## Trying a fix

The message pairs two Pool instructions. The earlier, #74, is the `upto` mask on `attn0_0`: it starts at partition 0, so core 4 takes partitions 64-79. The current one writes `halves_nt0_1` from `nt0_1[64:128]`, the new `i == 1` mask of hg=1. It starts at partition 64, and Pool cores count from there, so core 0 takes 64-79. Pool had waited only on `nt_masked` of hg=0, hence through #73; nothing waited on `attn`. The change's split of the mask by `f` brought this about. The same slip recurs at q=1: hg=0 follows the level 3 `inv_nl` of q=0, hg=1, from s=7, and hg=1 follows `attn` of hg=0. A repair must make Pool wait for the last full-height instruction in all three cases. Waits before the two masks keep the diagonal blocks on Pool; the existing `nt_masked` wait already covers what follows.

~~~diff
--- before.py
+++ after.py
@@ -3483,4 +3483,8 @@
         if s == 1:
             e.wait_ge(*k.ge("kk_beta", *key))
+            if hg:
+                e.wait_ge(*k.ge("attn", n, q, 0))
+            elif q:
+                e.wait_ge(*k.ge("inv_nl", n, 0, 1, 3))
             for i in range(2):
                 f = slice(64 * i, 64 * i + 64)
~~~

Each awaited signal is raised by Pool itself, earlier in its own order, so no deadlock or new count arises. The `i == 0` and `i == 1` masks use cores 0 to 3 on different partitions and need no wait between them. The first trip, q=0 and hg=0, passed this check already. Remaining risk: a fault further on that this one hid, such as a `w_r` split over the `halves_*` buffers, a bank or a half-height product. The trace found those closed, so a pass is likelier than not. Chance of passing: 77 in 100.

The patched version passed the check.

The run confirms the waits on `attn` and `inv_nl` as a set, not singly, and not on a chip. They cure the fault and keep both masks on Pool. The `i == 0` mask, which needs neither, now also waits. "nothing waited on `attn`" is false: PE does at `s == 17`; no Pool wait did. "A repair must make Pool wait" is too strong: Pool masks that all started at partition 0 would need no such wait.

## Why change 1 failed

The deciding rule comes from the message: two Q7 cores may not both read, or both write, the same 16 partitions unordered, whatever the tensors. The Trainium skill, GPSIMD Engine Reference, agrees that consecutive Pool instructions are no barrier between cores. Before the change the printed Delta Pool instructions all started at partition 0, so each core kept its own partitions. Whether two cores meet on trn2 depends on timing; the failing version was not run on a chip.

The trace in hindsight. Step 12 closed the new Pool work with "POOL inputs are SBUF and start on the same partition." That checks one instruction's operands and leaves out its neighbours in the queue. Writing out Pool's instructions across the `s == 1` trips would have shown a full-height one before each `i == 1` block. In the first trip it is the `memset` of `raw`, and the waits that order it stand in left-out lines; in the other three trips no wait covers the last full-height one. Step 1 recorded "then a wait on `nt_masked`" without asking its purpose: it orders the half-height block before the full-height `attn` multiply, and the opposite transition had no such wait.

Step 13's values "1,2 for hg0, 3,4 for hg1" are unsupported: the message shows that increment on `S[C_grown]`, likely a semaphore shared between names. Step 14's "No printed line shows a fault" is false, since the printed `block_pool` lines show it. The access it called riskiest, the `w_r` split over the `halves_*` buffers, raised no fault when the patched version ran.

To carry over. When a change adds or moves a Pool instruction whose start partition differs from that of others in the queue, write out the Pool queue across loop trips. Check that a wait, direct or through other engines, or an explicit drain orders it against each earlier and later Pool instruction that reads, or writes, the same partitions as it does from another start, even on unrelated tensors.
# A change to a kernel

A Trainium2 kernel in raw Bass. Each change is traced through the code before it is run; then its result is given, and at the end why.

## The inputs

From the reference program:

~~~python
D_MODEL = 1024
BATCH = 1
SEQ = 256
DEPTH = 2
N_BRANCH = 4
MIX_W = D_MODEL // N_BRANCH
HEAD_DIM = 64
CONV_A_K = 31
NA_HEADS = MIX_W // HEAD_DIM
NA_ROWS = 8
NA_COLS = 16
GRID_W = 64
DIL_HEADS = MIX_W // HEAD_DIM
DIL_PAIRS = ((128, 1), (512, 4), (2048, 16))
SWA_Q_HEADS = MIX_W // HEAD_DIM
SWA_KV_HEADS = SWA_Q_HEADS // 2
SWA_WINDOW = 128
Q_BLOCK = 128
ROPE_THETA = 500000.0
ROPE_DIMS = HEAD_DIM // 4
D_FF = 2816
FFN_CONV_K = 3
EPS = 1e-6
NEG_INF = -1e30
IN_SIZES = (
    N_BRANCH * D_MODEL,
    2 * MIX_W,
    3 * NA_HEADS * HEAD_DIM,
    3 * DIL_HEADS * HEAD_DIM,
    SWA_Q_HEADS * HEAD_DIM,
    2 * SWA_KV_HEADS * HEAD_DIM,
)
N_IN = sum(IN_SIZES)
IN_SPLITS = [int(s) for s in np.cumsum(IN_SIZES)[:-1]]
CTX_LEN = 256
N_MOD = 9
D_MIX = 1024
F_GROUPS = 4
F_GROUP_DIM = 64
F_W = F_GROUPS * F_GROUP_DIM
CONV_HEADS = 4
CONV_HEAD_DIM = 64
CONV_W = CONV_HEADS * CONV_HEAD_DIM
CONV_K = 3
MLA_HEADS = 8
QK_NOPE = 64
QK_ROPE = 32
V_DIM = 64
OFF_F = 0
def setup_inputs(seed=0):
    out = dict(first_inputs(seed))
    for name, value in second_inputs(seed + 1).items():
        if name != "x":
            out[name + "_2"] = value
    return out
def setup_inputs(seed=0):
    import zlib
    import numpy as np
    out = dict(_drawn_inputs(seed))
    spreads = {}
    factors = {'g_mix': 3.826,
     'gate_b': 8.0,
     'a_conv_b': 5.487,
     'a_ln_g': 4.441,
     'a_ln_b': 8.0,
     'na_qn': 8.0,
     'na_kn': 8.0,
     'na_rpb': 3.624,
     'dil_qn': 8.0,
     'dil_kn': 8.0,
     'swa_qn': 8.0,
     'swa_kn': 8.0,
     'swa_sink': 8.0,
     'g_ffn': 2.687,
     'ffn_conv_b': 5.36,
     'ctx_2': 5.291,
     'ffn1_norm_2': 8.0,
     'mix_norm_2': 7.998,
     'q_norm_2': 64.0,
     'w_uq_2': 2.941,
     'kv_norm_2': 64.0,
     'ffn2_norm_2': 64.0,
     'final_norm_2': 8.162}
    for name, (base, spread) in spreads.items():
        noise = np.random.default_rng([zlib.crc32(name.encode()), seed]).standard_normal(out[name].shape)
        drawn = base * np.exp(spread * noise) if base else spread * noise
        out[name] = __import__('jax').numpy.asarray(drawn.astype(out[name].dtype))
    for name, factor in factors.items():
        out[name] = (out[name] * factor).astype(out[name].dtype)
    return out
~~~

- - - - -

• **Exercise instructions**:
Everything from the line with "SWA_KV_HEADS = SWA_Q_HEADS // 2" down to the final line above is to be retyped exactly. Leave the earlier lines out.

• **Exercise solution**:
SWA_KV_HEADS = SWA_Q_HEADS // 2
SWA_WINDOW = 128
Q_BLOCK = 128
ROPE_THETA = 500000.0
ROPE_DIMS = HEAD_DIM // 4
D_FF = 2816
FFN_CONV_K = 3
EPS = 1e-6
NEG_INF = -1e30
IN_SIZES = (
    N_BRANCH * D_MODEL,
    2 * MIX_W,
    3 * NA_HEADS * HEAD_DIM,
    3 * DIL_HEADS * HEAD_DIM,
    SWA_Q_HEADS * HEAD_DIM,
    2 * SWA_KV_HEADS * HEAD_DIM,
)
N_IN = sum(IN_SIZES)
IN_SPLITS = [int(s) for s in np.cumsum(IN_SIZES)[:-1]]
CTX_LEN = 256
N_MOD = 9
D_MIX = 1024
F_GROUPS = 4
F_GROUP_DIM = 64
F_W = F_GROUPS * F_GROUP_DIM
CONV_HEADS = 4
CONV_HEAD_DIM = 64
CONV_W = CONV_HEADS * CONV_HEAD_DIM
CONV_K = 3
MLA_HEADS = 8
QK_NOPE = 64
QK_ROPE = 32
V_DIM = 64
OFF_F = 0
def setup_inputs(seed=0):
    out = dict(first_inputs(seed))
    for name, value in second_inputs(seed + 1).items():
        if name != "x":
            out[name + "_2"] = value
    return out
def setup_inputs(seed=0):
    import zlib
    import numpy as np
    out = dict(_drawn_inputs(seed))
    spreads = {}
    factors = {'g_mix': 3.826,
     'gate_b': 8.0,
     'a_conv_b': 5.487,
     'a_ln_g': 4.441,
     'a_ln_b': 8.0,
     'na_qn': 8.0,
     'na_kn': 8.0,
     'na_rpb': 3.624,
     'dil_qn': 8.0,
     'dil_kn': 8.0,
     'swa_qn': 8.0,
     'swa_kn': 8.0,
     'swa_sink': 8.0,
     'g_ffn': 2.687,
     'ffn_conv_b': 5.36,
     'ctx_2': 5.291,
     'ffn1_norm_2': 8.0,
     'mix_norm_2': 7.998,
     'q_norm_2': 64.0,
     'w_uq_2': 2.941,
     'kv_norm_2': 64.0,
     'ffn2_norm_2': 64.0,
     'final_norm_2': 8.162}
    for name, (base, spread) in spreads.items():
        noise = np.random.default_rng([zlib.crc32(name.encode()), seed]).standard_normal(out[name].shape)
        drawn = base * np.exp(spread * noise) if base else spread * noise
        out[name] = __import__('jax').numpy.asarray(drawn.astype(out[name].dtype))
    for name, factor in factors.items():
        out[name] = (out[name] * factor).astype(out[name].dtype)
    return out
~~~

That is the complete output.